[Data records]
* * * *

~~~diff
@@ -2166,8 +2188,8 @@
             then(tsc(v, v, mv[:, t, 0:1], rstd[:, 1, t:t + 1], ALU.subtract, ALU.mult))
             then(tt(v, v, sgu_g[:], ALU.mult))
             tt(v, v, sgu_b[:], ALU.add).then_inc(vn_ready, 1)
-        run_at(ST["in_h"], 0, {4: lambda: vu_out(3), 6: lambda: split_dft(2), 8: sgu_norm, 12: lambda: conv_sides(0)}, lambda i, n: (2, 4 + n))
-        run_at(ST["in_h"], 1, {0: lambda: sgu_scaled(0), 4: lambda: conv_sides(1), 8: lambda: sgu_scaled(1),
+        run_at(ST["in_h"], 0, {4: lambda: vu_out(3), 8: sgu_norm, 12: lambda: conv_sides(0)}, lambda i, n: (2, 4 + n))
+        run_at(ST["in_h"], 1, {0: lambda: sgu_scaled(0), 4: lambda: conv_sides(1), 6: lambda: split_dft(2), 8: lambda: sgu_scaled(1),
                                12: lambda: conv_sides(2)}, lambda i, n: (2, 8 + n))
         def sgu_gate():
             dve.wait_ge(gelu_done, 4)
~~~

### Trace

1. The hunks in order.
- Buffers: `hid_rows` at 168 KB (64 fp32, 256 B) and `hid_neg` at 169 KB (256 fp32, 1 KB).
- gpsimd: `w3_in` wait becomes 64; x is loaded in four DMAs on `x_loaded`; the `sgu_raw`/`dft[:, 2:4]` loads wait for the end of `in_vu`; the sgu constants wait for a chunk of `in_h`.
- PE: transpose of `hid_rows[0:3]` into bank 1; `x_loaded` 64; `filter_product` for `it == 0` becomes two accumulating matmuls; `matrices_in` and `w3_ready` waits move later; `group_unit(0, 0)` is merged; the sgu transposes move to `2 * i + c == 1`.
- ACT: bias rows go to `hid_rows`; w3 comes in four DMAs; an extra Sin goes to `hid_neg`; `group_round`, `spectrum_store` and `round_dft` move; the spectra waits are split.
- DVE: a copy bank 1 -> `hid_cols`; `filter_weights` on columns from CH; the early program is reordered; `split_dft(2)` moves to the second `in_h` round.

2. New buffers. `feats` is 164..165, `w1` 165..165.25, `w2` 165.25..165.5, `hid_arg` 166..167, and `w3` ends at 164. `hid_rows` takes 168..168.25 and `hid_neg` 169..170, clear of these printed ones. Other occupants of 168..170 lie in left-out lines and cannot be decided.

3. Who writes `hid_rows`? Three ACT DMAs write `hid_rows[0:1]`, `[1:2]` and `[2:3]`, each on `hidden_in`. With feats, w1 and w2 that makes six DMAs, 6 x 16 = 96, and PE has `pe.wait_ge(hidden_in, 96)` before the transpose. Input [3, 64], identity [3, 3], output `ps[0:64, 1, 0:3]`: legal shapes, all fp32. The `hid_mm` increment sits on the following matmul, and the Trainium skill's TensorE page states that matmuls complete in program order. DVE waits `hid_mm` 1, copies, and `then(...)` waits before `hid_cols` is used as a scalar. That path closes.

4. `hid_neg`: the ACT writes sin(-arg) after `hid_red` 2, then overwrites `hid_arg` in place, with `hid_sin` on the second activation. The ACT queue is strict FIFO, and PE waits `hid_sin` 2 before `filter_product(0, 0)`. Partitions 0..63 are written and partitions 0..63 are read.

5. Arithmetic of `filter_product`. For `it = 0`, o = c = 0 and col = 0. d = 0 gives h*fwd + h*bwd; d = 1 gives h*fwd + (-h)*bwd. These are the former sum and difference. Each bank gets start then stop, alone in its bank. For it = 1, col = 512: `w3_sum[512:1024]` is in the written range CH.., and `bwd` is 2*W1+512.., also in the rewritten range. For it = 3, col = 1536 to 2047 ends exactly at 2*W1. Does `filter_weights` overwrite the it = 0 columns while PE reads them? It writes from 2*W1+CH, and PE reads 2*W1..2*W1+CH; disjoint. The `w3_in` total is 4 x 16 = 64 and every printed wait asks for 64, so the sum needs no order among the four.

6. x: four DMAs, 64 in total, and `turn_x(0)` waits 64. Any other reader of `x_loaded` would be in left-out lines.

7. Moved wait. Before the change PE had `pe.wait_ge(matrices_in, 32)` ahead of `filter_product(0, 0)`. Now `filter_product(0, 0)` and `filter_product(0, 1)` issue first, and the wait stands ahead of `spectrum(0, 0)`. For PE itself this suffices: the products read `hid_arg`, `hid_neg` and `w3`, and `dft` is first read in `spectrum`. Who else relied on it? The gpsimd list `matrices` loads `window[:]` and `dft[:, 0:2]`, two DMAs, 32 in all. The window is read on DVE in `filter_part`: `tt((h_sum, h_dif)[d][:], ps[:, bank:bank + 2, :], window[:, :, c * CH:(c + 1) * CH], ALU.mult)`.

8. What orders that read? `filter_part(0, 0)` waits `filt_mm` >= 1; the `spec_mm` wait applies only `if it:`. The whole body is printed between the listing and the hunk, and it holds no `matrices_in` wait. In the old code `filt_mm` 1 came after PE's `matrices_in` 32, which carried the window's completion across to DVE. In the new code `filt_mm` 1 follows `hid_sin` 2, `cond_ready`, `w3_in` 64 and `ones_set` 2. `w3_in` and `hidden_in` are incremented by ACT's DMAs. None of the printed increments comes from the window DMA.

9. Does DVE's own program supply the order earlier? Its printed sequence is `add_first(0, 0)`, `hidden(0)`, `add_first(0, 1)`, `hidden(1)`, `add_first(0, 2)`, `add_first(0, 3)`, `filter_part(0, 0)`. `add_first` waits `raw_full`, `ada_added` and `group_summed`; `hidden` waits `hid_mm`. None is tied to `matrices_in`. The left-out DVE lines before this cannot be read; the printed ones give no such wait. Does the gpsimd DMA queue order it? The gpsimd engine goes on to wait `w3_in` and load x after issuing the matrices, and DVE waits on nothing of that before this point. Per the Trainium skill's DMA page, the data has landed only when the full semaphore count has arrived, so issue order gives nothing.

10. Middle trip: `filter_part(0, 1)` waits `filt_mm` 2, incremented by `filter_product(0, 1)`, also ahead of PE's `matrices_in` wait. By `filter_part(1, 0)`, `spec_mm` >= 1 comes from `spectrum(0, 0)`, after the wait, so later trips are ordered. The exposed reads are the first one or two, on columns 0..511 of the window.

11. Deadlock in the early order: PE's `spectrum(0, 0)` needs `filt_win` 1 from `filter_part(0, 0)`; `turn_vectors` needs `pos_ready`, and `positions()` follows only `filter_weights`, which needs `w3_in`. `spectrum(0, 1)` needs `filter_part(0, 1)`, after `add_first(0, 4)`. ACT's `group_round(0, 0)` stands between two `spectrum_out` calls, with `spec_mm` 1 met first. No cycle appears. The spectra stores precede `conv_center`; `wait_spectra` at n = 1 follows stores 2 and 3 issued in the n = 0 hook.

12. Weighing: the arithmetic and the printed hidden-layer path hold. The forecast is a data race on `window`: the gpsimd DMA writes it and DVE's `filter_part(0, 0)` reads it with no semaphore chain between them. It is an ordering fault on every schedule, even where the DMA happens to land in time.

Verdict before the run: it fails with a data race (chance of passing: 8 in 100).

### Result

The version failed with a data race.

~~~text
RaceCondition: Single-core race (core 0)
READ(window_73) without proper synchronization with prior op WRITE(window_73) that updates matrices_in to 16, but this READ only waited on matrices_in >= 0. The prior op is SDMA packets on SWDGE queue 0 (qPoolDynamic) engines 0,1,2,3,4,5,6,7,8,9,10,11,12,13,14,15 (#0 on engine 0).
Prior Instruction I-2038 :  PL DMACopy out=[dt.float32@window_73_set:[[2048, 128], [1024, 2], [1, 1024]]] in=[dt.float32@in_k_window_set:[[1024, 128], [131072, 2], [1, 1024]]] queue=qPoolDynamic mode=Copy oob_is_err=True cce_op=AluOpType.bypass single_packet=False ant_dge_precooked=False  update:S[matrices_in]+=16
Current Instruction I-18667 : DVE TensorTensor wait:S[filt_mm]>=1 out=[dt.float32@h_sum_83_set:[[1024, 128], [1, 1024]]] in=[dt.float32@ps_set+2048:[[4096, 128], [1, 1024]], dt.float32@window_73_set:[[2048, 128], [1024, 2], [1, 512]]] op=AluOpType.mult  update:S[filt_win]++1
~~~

* * * *

§ Required action
Across the entries above, find each line with the word "AluOpType" and please copy it out.

§ Response to the exercise
Prior Instruction I-2038 :  PL DMACopy out=[dt.float32@window_73_set:[[2048, 128], [1024, 2], [1, 1024]]] in=[dt.float32@in_k_window_set:[[1024, 128], [131072, 2], [1, 1024]]] queue=qPoolDynamic mode=Copy oob_is_err=True cce_op=AluOpType.bypass single_packet=False ant_dge_precooked=False  update:S[matrices_in]+=16
Current Instruction I-18667 : DVE TensorTensor wait:S[filt_mm]>=1 out=[dt.float32@h_sum_83_set:[[1024, 128], [1, 1024]]] in=[dt.float32@ps_set+2048:[[4096, 128], [1, 1024]], dt.float32@window_73_set:[[2048, 128], [1024, 2], [1, 512]]] op=AluOpType.mult  update:S[filt_win]++1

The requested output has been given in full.